EXERCISE AIM: Word for word, restate every line of the listing that follows.

++++

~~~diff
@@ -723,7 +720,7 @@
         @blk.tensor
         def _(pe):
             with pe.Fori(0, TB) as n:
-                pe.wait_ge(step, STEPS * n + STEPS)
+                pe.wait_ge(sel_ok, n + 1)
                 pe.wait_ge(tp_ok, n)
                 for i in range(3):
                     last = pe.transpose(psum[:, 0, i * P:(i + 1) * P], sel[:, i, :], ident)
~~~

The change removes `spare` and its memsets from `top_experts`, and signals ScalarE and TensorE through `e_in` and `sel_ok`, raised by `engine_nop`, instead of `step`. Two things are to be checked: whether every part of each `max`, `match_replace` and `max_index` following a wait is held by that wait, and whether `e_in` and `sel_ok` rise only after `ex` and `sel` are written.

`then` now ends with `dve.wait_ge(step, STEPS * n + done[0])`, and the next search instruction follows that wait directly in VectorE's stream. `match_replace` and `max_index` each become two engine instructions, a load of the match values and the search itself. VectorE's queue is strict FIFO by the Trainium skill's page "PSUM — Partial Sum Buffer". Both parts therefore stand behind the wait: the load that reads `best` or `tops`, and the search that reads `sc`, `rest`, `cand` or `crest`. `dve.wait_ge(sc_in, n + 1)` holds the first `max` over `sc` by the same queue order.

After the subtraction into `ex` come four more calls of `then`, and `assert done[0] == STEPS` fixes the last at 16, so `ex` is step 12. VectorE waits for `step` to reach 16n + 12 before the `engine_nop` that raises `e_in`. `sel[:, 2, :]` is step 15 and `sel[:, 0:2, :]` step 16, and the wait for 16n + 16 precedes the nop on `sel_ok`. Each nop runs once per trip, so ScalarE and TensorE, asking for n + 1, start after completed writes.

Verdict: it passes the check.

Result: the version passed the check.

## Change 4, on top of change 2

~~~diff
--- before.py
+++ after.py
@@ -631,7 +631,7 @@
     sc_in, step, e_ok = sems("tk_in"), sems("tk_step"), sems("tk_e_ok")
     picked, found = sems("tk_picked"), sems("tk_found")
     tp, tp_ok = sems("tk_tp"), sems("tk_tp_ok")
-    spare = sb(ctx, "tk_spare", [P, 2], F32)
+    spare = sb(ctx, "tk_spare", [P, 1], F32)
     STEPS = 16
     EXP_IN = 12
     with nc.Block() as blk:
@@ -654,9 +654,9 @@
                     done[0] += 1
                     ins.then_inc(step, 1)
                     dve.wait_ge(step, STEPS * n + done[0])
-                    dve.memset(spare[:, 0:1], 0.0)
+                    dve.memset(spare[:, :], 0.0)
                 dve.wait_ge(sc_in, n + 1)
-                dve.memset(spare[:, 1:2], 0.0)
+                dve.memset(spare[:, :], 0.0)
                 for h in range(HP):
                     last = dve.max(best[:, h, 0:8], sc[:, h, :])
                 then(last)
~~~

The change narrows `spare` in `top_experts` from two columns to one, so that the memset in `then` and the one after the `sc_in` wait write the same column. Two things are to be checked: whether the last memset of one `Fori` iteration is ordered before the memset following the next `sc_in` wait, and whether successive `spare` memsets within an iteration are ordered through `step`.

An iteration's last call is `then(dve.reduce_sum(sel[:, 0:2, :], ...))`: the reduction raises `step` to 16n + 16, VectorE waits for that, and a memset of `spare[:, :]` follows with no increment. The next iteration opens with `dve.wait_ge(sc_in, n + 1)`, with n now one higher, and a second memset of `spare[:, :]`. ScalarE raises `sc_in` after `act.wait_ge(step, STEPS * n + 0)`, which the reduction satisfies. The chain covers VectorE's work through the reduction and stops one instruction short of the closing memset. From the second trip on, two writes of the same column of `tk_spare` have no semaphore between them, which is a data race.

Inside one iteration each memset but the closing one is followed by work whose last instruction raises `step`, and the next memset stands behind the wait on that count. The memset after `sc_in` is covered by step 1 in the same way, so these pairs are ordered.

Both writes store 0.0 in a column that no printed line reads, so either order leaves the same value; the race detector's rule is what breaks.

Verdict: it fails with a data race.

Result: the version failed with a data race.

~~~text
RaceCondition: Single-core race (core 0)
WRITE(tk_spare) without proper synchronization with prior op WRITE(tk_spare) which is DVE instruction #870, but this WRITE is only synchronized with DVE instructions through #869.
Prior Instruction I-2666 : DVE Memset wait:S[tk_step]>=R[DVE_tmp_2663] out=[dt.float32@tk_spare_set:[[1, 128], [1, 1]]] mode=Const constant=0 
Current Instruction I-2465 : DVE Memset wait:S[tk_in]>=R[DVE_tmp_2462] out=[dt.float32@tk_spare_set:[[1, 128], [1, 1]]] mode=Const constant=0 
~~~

++++

EXERCISE RESULT:
~~~diff
@@ -723,7 +720,7 @@
         @blk.tensor
         def _(pe):
             with pe.Fori(0, TB) as n:
-                pe.wait_ge(step, STEPS * n + STEPS)
+                pe.wait_ge(sel_ok, n + 1)
                 pe.wait_ge(tp_ok, n)
                 for i in range(3):
                     last = pe.transpose(psum[:, 0, i * P:(i + 1) * P], sel[:, i, :], ident)
~~~

The change removes `spare` and its memsets from `top_experts`, and signals ScalarE and TensorE through `e_in` and `sel_ok`, raised by `engine_nop`, instead of `step`. Two things are to be checked: whether every part of each `max`, `match_replace` and `max_index` following a wait is held by that wait, and whether `e_in` and `sel_ok` rise only after `ex` and `sel` are written.

`then` now ends with `dve.wait_ge(step, STEPS * n + done[0])`, and the next search instruction follows that wait directly in VectorE's stream. `match_replace` and `max_index` each become two engine instructions, a load of the match values and the search itself. VectorE's queue is strict FIFO by the Trainium skill's page "PSUM — Partial Sum Buffer". Both parts therefore stand behind the wait: the load that reads `best` or `tops`, and the search that reads `sc`, `rest`, `cand` or `crest`. `dve.wait_ge(sc_in, n + 1)` holds the first `max` over `sc` by the same queue order.

After the subtraction into `ex` come four more calls of `then`, and `assert done[0] == STEPS` fixes the last at 16, so `ex` is step 12. VectorE waits for `step` to reach 16n + 12 before the `engine_nop` that raises `e_in`. `sel[:, 2, :]` is step 15 and `sel[:, 0:2, :]` step 16, and the wait for 16n + 16 precedes the nop on `sel_ok`. Each nop runs once per trip, so ScalarE and TensorE, asking for n + 1, start after completed writes.

Verdict: it passes the check.

Result: the version passed the check.

## Change 4, on top of change 2

~~~diff
--- before.py
+++ after.py
@@ -631,7 +631,7 @@
     sc_in, step, e_ok = sems("tk_in"), sems("tk_step"), sems("tk_e_ok")
     picked, found = sems("tk_picked"), sems("tk_found")
     tp, tp_ok = sems("tk_tp"), sems("tk_tp_ok")
-    spare = sb(ctx, "tk_spare", [P, 2], F32)
+    spare = sb(ctx, "tk_spare", [P, 1], F32)
     STEPS = 16
     EXP_IN = 12
     with nc.Block() as blk:
@@ -654,9 +654,9 @@
                     done[0] += 1
                     ins.then_inc(step, 1)
                     dve.wait_ge(step, STEPS * n + done[0])
-                    dve.memset(spare[:, 0:1], 0.0)
+                    dve.memset(spare[:, :], 0.0)
                 dve.wait_ge(sc_in, n + 1)
-                dve.memset(spare[:, 1:2], 0.0)
+                dve.memset(spare[:, :], 0.0)
                 for h in range(HP):
                     last = dve.max(best[:, h, 0:8], sc[:, h, :])
                 then(last)
~~~

The change narrows `spare` in `top_experts` from two columns to one, so that the memset in `then` and the one after the `sc_in` wait write the same column. Two things are to be checked: whether the last memset of one `Fori` iteration is ordered before the memset following the next `sc_in` wait, and whether successive `spare` memsets within an iteration are ordered through `step`.

An iteration's last call is `then(dve.reduce_sum(sel[:, 0:2, :], ...))`: the reduction raises `step` to 16n + 16, VectorE waits for that, and a memset of `spare[:, :]` follows with no increment. The next iteration opens with `dve.wait_ge(sc_in, n + 1)`, with n now one higher, and a second memset of `spare[:, :]`. ScalarE raises `sc_in` after `act.wait_ge(step, STEPS * n + 0)`, which the reduction satisfies. The chain covers VectorE's work through the reduction and stops one instruction short of the closing memset. From the second trip on, two writes of the same column of `tk_spare` have no semaphore between them, which is a data race.

Inside one iteration each memset but the closing one is followed by work whose last instruction raises `step`, and the next memset stands behind the wait on that count. The memset after `sc_in` is covered by step 1 in the same way, so these pairs are ordered.

Both writes store 0.0 in a column that no printed line reads, so either order leaves the same value; the race detector's rule is what breaks.

Verdict: it fails with a data race.

Result: the version failed with a data race.

~~~text
RaceCondition: Single-core race (core 0)
WRITE(tk_spare) without proper synchronization with prior op WRITE(tk_spare) which is DVE instruction #870, but this WRITE is only synchronized with DVE instructions through #869.
Prior Instruction I-2666 : DVE Memset wait:S[tk_step]>=R[DVE_tmp_2663] out=[dt.float32@tk_spare_set:[[1, 128], [1, 1]]] mode=Const constant=0 
Current Instruction I-2465 : DVE Memset wait:S[tk_in]>=R[DVE_tmp_2462] out=[dt.float32@tk_spare_set:[[1, 128], [1, 1]]] mode=Const constant=0 
~~~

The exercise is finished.